Your answer should be every line from the records that contains "must".

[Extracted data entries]
....
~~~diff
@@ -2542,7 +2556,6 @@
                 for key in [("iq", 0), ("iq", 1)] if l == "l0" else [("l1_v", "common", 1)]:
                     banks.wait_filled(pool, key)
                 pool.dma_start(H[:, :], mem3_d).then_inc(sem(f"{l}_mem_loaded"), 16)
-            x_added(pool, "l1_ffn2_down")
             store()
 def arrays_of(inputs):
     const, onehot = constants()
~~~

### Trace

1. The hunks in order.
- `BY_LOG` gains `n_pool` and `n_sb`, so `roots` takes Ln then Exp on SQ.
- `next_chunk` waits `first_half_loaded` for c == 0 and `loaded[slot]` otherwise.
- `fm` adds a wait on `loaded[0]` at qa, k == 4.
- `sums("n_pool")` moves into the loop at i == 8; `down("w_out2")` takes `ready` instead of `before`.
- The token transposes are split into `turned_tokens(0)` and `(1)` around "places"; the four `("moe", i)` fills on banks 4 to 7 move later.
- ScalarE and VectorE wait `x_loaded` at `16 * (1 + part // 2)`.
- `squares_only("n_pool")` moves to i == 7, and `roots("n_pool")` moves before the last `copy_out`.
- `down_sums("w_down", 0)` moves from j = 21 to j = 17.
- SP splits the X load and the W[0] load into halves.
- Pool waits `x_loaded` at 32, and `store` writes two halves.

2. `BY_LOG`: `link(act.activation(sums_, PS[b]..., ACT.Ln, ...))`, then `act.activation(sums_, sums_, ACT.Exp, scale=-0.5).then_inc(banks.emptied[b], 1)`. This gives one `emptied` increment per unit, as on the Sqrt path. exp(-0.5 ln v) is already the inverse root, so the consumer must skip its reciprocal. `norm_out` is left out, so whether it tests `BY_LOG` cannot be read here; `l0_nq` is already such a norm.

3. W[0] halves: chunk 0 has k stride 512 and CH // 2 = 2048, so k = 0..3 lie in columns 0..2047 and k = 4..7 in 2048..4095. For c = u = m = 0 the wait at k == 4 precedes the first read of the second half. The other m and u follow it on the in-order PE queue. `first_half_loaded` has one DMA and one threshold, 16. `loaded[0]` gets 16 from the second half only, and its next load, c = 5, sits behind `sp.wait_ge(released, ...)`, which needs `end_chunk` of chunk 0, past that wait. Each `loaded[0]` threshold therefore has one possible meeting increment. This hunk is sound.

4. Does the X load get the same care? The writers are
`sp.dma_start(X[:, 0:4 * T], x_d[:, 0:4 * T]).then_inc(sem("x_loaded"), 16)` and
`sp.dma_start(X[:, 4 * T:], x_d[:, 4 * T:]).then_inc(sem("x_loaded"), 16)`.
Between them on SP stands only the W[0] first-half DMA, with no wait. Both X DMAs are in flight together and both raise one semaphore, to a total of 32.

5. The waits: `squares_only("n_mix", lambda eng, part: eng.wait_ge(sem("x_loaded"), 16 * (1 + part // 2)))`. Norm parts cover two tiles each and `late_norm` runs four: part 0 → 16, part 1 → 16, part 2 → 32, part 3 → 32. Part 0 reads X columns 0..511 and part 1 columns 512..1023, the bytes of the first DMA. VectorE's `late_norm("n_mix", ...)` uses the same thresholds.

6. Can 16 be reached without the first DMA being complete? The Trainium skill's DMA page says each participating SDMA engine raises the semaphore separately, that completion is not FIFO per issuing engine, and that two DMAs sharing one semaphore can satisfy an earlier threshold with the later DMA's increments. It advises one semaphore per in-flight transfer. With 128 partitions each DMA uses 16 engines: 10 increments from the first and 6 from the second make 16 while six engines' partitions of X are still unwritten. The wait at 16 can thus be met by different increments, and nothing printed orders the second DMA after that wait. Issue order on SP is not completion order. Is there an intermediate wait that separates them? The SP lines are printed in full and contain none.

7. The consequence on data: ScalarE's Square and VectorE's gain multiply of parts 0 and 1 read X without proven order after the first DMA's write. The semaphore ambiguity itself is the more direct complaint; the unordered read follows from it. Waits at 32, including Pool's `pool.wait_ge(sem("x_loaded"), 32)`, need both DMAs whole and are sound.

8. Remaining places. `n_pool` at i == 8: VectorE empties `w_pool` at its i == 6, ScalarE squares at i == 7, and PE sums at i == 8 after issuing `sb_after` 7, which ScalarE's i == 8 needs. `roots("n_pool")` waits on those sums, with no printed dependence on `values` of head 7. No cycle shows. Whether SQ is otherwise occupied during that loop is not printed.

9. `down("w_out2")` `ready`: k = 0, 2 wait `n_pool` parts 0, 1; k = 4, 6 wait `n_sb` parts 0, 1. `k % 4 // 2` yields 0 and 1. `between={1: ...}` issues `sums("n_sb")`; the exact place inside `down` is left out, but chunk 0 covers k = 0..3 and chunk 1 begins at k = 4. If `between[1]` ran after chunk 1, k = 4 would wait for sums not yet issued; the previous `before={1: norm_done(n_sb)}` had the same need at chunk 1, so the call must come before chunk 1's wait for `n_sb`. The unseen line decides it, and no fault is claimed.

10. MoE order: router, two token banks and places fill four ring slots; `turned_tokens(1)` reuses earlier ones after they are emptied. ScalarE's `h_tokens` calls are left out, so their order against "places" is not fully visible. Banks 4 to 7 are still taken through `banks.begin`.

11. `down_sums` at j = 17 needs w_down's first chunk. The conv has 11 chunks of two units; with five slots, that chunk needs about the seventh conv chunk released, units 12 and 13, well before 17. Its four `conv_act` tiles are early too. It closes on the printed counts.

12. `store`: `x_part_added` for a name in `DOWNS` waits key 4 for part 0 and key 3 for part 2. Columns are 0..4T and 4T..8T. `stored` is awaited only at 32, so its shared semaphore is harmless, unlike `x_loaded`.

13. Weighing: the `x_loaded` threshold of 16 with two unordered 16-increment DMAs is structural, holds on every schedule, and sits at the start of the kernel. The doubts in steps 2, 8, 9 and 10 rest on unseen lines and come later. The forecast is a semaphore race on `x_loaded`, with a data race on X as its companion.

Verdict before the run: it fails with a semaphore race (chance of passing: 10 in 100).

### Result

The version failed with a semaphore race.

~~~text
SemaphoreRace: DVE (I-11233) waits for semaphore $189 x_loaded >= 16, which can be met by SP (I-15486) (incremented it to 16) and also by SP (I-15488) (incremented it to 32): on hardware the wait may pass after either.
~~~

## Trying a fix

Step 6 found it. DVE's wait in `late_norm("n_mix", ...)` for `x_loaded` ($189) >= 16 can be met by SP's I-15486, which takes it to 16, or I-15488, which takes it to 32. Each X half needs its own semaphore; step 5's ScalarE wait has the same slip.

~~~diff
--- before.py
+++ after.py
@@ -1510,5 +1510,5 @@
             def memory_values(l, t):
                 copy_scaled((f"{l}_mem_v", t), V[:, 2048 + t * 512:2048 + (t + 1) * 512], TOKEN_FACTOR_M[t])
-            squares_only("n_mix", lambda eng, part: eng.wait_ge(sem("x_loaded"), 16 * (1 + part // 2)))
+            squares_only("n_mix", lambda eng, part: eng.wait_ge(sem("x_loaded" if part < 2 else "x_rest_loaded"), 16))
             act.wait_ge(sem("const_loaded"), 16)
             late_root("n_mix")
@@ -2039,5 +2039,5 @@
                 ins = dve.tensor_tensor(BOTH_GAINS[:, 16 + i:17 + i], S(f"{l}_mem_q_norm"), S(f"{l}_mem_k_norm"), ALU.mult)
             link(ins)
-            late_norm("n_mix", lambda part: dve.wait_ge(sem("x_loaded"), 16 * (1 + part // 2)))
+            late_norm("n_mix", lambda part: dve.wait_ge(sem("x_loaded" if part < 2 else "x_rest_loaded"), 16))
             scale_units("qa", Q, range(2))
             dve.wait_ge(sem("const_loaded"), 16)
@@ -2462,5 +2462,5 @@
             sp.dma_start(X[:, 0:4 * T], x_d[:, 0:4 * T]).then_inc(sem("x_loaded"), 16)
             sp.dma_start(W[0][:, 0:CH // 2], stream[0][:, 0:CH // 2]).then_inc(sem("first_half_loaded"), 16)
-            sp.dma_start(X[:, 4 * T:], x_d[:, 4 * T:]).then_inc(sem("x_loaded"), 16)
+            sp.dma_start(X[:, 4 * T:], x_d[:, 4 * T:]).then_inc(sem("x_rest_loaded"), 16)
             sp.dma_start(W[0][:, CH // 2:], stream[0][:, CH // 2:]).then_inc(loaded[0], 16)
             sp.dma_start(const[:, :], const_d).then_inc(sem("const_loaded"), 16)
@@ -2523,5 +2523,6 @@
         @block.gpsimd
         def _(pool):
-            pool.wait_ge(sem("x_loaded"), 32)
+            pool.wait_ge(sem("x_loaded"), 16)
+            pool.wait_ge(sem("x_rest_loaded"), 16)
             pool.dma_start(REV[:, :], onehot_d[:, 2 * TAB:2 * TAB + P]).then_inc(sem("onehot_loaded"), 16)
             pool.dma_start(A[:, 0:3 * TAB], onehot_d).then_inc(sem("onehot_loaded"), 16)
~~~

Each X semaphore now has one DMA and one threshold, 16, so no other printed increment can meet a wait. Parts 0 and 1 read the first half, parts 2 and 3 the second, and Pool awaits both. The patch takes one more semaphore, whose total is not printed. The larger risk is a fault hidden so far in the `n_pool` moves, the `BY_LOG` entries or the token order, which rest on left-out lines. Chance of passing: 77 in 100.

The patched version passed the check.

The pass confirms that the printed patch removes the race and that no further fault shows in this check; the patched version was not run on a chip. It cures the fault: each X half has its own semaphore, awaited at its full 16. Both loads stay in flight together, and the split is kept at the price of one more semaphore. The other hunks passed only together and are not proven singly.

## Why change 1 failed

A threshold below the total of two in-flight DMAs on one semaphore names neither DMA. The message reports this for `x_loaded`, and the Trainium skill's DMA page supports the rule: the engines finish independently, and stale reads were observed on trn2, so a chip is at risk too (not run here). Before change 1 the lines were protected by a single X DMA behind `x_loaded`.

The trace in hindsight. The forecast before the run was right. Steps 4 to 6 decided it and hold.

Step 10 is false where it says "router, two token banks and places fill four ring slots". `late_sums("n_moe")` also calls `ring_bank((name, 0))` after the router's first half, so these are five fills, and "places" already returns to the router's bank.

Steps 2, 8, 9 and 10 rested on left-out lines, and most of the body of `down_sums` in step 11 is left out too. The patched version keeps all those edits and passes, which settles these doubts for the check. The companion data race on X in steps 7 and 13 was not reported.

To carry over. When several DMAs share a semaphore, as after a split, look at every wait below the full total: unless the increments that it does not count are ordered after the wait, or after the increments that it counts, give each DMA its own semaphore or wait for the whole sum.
....
◆ REPLY
2. `BY_LOG`: `link(act.activation(sums_, PS[b]..., ACT.Ln, ...))`, then `act.activation(sums_, sums_, ACT.Exp, scale=-0.5).then_inc(banks.emptied[b], 1)`. This gives one `emptied` increment per unit, as on the Sqrt path. exp(-0.5 ln v) is already the inverse root, so the consumer must skip its reciprocal. `norm_out` is left out, so whether it tests `BY_LOG` cannot be read here; `l0_nq` is already such a norm.
9. `down("w_out2")` `ready`: k = 0, 2 wait `n_pool` parts 0, 1; k = 4, 6 wait `n_sb` parts 0, 1. `k % 4 // 2` yields 0 and 1. `between={1: ...}` issues `sums("n_sb")`; the exact place inside `down` is left out, but chunk 0 covers k = 0..3 and chunk 1 begins at k = 4. If `between[1]` ran after chunk 1, k = 4 would wait for sums not yet issued; the previous `before={1: norm_done(n_sb)}` had the same need at chunk 1, so the call must come before chunk 1's wait for `n_sb`. The unseen line decides it, and no fault is claimed.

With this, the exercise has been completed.